Collected data entries
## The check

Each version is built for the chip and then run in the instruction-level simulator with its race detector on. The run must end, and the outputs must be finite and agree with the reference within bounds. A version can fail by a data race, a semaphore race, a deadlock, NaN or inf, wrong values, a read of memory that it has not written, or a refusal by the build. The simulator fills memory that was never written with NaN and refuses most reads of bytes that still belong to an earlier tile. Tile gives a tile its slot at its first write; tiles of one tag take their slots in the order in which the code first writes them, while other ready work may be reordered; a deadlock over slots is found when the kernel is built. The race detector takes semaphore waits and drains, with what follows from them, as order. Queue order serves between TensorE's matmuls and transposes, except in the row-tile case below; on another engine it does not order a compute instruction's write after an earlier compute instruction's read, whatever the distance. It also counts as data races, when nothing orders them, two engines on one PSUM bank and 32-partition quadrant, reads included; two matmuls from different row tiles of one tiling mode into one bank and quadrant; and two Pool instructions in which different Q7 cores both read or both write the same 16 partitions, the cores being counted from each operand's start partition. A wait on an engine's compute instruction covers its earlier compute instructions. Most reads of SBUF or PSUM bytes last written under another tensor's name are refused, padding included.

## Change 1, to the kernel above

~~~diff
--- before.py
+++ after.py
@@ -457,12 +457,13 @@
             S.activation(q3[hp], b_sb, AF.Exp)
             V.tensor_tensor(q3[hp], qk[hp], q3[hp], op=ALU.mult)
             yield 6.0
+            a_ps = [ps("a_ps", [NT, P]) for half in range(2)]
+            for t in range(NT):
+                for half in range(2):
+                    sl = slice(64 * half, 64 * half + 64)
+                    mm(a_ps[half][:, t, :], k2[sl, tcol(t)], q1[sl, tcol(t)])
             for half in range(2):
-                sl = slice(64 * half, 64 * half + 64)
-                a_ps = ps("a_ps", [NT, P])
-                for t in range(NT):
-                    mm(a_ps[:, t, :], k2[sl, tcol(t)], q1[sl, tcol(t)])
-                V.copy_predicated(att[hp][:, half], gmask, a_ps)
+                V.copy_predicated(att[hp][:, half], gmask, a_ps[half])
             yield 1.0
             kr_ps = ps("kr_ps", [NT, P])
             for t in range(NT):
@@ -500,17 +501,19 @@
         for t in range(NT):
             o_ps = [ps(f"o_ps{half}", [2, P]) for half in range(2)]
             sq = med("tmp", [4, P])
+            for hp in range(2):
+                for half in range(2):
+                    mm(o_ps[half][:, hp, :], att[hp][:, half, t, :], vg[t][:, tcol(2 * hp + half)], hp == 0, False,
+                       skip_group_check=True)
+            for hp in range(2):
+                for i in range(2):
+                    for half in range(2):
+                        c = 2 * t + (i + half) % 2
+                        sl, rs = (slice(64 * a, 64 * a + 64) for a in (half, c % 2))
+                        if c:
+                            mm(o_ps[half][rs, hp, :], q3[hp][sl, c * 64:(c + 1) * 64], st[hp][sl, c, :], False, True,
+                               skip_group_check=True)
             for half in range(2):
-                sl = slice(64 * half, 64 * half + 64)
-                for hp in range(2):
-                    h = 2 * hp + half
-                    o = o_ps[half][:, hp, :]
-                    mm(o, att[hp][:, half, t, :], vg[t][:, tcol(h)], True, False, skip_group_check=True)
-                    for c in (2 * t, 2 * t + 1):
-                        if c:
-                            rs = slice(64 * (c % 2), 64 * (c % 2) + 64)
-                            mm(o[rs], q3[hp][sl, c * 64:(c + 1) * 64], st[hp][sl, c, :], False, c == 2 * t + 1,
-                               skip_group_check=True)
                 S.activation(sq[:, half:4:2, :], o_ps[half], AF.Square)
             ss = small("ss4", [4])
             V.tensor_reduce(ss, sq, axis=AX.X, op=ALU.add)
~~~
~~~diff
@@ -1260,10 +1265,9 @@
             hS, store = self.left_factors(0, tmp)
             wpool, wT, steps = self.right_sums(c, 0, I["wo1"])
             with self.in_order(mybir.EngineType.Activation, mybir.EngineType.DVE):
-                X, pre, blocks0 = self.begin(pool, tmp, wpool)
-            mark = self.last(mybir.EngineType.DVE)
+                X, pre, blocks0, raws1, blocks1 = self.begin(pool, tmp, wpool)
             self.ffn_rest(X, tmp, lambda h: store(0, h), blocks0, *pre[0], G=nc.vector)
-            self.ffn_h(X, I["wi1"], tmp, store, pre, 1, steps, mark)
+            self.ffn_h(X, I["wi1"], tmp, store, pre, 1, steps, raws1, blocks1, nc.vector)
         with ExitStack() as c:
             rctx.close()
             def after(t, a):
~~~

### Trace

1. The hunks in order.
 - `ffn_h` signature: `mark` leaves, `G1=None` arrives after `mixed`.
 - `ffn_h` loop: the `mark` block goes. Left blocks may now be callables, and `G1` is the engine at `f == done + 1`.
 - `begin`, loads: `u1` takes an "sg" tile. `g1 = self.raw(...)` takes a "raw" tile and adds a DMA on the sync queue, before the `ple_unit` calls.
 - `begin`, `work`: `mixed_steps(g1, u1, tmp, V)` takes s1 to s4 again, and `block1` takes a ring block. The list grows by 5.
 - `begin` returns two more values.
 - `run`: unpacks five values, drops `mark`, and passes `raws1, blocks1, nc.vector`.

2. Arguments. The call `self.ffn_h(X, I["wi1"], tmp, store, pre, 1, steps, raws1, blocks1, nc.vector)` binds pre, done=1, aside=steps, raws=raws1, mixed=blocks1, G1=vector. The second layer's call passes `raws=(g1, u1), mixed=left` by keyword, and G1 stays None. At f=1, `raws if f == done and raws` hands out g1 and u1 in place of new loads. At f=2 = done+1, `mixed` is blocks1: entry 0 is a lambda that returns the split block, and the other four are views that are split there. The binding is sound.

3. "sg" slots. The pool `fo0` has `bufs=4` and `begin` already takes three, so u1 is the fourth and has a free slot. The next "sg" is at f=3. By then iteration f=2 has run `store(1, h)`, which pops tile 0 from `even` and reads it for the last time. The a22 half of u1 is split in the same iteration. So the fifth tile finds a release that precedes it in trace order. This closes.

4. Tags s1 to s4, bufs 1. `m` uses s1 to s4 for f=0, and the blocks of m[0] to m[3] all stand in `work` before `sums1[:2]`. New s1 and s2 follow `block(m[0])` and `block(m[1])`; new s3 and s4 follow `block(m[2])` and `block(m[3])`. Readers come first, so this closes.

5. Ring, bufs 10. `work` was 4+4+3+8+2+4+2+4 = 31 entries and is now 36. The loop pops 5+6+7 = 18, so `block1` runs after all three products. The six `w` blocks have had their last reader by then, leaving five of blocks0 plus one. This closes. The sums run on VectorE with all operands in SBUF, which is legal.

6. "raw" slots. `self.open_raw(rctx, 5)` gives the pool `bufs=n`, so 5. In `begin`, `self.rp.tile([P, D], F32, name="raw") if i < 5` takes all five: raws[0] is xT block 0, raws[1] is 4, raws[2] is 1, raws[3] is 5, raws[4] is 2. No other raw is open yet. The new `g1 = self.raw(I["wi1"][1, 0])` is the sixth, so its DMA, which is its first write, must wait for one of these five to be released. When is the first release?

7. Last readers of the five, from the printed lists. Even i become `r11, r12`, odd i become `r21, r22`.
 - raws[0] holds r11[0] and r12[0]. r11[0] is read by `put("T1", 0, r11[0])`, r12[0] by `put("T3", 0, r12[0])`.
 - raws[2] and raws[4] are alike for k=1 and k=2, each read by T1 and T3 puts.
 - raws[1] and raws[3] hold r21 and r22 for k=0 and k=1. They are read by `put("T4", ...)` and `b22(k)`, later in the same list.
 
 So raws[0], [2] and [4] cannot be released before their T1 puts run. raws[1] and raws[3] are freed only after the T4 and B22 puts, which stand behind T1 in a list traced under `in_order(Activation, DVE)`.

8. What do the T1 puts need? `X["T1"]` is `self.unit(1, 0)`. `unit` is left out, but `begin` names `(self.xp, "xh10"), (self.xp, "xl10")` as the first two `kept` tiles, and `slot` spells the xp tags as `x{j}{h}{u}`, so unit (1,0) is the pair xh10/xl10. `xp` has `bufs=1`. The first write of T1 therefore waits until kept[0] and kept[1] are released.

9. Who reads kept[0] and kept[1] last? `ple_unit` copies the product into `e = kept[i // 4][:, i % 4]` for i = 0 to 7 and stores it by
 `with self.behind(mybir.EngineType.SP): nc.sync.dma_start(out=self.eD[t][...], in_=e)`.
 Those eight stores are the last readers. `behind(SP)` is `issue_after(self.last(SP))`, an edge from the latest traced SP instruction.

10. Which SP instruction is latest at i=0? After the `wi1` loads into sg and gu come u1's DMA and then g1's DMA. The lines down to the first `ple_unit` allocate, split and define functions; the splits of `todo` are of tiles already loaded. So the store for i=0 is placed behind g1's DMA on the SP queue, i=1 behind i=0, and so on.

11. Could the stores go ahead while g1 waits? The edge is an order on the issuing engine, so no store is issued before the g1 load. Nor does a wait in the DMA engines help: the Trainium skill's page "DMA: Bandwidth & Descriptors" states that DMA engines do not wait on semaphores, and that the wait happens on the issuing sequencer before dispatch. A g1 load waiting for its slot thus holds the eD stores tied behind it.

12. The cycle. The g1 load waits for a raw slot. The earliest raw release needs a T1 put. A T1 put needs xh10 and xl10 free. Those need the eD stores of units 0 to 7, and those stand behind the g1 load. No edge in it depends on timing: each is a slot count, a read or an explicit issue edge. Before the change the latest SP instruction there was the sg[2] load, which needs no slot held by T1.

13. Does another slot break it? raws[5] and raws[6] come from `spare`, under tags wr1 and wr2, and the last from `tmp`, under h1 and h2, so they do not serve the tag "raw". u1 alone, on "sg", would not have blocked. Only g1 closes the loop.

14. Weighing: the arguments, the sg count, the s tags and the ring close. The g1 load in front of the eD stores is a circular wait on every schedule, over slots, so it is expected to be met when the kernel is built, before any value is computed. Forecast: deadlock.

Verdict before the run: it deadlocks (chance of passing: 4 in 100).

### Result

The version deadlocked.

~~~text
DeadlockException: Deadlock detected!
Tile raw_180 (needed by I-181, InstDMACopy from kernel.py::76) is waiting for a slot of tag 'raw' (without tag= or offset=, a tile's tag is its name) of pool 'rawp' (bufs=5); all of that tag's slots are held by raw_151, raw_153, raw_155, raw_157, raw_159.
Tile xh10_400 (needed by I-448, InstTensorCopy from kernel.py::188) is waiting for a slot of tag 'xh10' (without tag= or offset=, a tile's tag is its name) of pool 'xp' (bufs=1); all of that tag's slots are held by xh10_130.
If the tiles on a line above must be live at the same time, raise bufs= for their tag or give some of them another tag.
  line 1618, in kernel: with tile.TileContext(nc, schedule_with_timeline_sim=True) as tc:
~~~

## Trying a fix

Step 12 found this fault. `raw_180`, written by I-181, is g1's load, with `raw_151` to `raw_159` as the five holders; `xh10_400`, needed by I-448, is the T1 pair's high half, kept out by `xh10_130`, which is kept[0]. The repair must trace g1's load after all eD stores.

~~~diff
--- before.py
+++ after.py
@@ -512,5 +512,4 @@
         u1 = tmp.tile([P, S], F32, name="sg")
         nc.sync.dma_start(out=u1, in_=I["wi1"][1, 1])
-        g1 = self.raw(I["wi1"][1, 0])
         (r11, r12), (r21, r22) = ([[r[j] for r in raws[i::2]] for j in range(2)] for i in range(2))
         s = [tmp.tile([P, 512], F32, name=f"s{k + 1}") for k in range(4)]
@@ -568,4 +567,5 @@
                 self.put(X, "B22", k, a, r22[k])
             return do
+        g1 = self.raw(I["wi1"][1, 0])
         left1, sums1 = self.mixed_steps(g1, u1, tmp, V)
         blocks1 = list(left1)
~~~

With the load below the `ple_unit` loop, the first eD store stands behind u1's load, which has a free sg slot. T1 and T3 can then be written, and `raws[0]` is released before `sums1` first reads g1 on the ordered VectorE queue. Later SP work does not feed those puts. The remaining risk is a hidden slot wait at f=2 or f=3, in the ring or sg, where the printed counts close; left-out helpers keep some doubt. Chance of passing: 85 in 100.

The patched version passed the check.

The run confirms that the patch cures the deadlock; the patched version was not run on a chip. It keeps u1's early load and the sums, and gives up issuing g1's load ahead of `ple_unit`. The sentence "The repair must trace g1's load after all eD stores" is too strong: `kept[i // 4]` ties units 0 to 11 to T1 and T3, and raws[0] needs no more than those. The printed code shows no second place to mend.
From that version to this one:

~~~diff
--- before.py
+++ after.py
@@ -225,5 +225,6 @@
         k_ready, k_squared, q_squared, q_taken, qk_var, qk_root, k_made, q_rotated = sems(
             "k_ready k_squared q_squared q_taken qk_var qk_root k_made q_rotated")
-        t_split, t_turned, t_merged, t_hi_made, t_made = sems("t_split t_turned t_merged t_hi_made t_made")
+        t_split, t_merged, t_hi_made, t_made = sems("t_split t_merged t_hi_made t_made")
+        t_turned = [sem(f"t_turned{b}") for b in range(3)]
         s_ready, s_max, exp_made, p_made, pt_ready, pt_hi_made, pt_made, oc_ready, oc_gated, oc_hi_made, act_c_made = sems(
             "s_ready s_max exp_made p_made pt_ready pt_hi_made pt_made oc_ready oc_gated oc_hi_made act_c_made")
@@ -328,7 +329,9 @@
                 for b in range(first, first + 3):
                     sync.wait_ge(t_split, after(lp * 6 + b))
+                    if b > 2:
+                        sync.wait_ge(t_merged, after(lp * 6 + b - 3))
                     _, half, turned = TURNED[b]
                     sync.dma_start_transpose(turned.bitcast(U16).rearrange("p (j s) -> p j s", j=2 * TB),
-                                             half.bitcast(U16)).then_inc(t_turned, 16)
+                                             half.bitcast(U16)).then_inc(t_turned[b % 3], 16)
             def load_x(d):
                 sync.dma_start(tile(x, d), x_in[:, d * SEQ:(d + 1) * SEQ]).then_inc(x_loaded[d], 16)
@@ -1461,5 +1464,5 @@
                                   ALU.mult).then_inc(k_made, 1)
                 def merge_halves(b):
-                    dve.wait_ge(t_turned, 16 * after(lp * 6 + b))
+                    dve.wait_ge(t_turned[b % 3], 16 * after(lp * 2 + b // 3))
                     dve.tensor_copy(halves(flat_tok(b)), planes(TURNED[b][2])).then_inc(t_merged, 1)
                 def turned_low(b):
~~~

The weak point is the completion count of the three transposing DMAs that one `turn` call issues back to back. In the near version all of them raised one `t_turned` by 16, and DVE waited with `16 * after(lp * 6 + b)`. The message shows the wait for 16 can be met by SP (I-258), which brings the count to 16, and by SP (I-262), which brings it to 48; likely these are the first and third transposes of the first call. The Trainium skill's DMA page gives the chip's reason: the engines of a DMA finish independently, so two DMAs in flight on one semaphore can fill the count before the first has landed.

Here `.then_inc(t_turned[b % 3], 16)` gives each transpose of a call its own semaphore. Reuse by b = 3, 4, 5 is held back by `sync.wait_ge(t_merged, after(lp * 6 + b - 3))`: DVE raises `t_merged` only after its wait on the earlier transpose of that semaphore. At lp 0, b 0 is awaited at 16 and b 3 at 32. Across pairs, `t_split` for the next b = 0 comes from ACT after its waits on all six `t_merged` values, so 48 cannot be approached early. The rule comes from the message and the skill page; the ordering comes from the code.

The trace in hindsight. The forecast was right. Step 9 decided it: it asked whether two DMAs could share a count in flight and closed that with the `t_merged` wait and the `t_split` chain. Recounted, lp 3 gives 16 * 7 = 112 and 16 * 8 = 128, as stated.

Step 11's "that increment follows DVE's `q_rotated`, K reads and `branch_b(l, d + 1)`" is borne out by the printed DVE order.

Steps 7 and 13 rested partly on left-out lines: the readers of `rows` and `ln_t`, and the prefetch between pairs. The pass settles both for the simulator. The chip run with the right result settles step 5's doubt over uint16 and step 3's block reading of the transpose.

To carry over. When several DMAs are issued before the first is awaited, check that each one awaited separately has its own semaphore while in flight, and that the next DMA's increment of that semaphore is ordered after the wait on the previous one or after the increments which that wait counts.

• [Work task]
Tally the lines above that hold "latest" and write the result as a lone number.

• [Answer section]
3